### Dataset excerpts
........
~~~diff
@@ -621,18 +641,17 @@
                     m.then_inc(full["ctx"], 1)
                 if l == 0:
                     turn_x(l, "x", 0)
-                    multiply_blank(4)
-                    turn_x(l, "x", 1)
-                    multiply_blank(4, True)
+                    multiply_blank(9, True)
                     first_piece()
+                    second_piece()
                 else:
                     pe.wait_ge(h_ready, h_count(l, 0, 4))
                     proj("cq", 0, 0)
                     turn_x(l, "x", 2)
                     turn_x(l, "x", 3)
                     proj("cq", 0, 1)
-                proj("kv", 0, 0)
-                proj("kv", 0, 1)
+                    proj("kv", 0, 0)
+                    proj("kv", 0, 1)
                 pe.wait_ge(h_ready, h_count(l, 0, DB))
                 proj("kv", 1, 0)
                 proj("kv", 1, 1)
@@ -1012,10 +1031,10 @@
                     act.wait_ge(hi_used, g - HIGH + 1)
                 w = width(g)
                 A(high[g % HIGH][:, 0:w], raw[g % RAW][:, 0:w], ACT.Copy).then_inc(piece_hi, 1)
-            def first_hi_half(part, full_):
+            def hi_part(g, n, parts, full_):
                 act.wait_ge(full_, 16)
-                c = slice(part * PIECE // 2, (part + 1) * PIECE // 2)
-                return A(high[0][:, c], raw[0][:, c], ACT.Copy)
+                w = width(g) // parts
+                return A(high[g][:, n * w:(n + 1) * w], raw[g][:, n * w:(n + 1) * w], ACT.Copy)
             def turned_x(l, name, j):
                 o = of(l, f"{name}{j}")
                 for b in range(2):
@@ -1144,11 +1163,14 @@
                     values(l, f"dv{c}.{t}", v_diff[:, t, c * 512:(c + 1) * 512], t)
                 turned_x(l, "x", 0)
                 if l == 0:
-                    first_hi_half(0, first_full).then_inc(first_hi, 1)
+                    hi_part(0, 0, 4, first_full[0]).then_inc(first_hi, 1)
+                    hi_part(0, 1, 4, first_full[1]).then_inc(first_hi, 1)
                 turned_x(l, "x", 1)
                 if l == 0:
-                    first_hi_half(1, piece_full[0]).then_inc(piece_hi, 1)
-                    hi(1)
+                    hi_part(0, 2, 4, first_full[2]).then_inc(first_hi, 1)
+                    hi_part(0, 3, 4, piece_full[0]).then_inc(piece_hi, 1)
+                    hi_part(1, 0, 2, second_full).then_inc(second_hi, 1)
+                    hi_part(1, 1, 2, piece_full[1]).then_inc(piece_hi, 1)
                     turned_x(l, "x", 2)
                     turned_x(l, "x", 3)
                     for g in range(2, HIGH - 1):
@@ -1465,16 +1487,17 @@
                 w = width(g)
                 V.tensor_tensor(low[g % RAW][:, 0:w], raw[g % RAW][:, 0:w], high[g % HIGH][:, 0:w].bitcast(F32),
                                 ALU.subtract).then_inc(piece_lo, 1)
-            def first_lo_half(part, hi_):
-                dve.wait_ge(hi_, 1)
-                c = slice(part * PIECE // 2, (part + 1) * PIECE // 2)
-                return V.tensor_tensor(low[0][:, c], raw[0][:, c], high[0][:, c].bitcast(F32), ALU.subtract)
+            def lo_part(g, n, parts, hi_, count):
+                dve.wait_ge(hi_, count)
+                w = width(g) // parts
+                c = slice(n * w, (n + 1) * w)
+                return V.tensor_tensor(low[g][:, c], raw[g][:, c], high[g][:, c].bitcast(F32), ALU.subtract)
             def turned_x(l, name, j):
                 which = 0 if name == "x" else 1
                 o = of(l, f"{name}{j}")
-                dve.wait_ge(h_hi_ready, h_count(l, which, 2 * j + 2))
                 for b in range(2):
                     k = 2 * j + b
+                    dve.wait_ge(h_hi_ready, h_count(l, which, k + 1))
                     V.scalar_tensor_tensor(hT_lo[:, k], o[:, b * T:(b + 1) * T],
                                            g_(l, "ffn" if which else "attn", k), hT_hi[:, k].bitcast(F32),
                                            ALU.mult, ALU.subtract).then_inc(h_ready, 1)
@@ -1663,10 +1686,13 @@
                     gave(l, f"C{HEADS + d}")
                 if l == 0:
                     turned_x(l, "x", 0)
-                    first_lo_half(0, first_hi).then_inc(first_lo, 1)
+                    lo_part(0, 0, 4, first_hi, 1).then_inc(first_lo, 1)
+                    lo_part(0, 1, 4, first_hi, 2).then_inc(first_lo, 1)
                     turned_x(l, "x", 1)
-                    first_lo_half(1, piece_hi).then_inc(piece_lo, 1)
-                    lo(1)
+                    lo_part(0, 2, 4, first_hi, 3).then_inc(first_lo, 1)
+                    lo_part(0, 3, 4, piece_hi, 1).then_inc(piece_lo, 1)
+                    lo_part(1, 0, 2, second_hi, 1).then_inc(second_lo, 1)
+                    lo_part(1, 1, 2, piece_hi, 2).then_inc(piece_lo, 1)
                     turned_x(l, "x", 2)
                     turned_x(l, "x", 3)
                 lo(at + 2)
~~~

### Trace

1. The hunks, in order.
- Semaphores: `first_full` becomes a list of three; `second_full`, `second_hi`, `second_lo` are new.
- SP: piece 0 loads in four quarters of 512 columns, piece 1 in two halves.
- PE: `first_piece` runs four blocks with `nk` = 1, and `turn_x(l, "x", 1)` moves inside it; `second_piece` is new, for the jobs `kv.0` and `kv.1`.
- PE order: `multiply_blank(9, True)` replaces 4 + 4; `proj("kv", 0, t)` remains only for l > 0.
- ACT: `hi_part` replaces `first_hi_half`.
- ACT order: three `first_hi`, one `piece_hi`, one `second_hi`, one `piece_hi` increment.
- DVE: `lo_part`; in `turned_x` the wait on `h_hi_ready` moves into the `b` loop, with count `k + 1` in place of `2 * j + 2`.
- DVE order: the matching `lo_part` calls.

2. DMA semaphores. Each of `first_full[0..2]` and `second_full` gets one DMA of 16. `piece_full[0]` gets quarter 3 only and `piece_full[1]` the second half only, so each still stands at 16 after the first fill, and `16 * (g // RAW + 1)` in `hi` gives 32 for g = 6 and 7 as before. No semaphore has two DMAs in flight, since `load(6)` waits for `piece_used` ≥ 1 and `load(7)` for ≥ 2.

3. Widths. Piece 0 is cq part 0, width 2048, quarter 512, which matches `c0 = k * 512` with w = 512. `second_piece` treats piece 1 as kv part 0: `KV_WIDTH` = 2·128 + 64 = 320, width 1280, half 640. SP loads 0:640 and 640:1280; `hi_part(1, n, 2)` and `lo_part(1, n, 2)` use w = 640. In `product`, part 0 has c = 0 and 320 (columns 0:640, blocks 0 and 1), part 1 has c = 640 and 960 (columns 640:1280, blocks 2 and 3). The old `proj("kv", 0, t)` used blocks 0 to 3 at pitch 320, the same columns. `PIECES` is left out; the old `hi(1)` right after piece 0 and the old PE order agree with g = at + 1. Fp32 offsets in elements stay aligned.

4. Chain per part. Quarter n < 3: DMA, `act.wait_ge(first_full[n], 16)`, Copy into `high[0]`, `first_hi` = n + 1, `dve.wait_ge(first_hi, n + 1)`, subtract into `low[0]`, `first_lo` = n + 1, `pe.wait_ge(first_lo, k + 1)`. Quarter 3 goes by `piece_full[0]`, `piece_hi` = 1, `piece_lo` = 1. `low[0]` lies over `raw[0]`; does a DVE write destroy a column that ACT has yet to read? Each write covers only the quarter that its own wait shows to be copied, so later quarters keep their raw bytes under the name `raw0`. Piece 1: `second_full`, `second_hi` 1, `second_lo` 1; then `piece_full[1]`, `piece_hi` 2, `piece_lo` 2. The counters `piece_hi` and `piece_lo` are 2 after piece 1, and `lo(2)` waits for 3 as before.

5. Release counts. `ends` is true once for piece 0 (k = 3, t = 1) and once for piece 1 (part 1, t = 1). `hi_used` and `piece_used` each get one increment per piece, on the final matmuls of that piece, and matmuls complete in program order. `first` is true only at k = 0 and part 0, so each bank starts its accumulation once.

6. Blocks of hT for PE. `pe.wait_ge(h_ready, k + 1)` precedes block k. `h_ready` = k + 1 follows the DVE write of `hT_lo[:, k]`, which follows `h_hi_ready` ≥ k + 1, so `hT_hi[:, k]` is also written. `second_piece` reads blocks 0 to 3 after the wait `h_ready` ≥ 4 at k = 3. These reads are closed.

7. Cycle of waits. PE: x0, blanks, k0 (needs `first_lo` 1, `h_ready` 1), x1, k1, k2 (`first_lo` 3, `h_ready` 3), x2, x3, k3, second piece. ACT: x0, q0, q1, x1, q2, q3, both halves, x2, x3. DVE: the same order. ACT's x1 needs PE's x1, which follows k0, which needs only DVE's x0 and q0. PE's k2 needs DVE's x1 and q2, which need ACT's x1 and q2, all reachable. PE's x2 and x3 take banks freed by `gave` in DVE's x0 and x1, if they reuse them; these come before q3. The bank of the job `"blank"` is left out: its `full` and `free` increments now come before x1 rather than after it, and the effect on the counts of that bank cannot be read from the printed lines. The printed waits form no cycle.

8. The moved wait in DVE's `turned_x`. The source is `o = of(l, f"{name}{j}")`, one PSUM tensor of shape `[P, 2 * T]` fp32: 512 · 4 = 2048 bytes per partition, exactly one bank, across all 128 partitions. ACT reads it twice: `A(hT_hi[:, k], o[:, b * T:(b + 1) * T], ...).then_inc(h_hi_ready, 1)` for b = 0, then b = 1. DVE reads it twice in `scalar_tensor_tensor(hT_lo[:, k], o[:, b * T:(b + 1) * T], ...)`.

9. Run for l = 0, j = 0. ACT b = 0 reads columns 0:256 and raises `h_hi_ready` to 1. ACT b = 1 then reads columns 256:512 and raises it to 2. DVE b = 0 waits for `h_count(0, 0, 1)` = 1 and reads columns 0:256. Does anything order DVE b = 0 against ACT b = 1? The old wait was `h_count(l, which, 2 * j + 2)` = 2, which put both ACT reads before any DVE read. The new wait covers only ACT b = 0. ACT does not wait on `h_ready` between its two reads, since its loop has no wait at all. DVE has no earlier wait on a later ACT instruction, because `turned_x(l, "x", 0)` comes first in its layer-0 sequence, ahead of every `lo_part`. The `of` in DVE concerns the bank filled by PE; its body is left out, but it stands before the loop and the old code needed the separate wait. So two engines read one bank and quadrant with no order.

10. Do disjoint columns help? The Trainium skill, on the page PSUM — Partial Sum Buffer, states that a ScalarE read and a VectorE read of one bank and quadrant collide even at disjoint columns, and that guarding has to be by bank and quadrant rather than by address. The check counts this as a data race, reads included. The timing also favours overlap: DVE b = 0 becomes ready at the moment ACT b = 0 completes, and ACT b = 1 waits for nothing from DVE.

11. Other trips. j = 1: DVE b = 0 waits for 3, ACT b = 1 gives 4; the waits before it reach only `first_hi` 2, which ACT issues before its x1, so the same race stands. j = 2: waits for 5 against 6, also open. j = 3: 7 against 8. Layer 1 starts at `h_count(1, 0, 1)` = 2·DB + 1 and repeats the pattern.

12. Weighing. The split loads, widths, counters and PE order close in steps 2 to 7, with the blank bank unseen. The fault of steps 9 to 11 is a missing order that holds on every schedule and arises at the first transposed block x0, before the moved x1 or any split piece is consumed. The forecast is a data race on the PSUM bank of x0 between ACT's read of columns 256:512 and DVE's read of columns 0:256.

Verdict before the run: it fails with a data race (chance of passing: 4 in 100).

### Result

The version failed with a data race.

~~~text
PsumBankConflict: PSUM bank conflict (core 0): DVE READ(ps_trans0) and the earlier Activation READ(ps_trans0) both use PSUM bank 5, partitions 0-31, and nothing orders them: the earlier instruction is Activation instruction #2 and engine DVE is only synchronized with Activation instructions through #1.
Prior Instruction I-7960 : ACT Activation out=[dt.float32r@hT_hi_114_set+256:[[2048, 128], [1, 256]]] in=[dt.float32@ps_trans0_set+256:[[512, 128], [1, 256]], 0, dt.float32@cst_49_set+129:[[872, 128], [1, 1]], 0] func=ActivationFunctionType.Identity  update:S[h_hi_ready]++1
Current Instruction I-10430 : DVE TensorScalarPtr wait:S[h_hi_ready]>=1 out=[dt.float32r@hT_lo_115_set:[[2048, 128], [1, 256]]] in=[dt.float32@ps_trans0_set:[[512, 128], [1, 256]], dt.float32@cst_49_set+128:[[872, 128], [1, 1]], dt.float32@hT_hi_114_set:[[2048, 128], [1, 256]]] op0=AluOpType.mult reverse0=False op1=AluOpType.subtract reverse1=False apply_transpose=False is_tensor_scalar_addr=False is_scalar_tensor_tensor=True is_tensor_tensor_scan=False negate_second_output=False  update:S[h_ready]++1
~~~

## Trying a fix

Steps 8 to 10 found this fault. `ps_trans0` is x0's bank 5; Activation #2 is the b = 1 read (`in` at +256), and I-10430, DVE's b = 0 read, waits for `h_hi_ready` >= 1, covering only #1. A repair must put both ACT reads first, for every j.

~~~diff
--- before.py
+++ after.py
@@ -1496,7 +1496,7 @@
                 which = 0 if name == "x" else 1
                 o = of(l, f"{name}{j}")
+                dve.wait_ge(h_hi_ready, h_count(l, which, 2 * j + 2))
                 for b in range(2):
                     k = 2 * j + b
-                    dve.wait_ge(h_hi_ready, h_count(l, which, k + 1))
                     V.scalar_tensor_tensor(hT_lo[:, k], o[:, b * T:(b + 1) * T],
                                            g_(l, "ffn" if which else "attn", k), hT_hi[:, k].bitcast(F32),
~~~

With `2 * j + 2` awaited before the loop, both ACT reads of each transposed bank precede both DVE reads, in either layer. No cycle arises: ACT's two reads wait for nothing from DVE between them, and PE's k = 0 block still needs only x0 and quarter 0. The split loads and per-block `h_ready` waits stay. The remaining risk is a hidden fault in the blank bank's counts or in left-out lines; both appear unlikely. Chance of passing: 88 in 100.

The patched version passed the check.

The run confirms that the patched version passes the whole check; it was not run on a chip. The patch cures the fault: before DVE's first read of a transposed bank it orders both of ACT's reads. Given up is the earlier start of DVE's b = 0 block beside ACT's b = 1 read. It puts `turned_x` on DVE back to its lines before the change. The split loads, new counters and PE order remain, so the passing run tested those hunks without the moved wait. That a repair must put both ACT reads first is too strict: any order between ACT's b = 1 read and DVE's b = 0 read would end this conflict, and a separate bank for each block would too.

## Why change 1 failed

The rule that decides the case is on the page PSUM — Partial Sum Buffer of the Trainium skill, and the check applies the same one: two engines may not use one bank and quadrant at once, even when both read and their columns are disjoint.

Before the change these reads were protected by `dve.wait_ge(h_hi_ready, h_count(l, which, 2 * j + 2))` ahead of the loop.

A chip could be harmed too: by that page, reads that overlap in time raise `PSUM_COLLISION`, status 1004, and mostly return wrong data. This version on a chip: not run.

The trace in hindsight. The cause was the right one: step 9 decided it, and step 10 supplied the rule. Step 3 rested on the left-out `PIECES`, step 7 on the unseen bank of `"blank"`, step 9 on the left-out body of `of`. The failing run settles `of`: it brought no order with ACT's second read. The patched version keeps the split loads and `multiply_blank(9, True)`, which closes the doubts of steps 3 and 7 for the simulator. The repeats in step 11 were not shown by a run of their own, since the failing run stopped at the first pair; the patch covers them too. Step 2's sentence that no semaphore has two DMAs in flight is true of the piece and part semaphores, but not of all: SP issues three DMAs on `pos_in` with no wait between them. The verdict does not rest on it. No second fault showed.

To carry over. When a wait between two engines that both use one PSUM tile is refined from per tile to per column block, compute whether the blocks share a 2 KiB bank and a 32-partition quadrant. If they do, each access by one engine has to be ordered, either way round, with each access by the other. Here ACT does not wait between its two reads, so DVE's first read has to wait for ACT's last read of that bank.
........
### Goal of the exercise
Retype, exactly and in full, the lines above from the one containing "only for l > 0." through the one containing "2. DMA semaphores.".

### Exercise response
- PE order: `multiply_blank(9, True)` replaces 4 + 4; `proj("kv", 0, t)` remains only for l > 0.
- ACT: `hi_part` replaces `first_hi_half`.
- ACT order: three `first_hi`, one `piece_hi`, one `second_hi`, one `piece_hi` increment.
- DVE: `lo_part`; in `turned_x` the wait on `h_hi_ready` moves into the `b` loop, with count `k + 1` in place of `2 * j + 2`.
- DVE order: the matching `lo_part` calls.

2. DMA semaphores. Each of `first_full[0..2]` and `second_full` gets one DMA of 16. `piece_full[0]` gets quarter 3 only and `piece_full[1]` the second half only, so each still stands at 16 after the first fill, and `16 * (g // RAW + 1)` in `hi` gives 32 for g = 6 and 7 as before. No semaphore has two DMAs in flight, since `load(6)` waits for `piece_used` ≥ 1 and `load(7)` for ≥ 2.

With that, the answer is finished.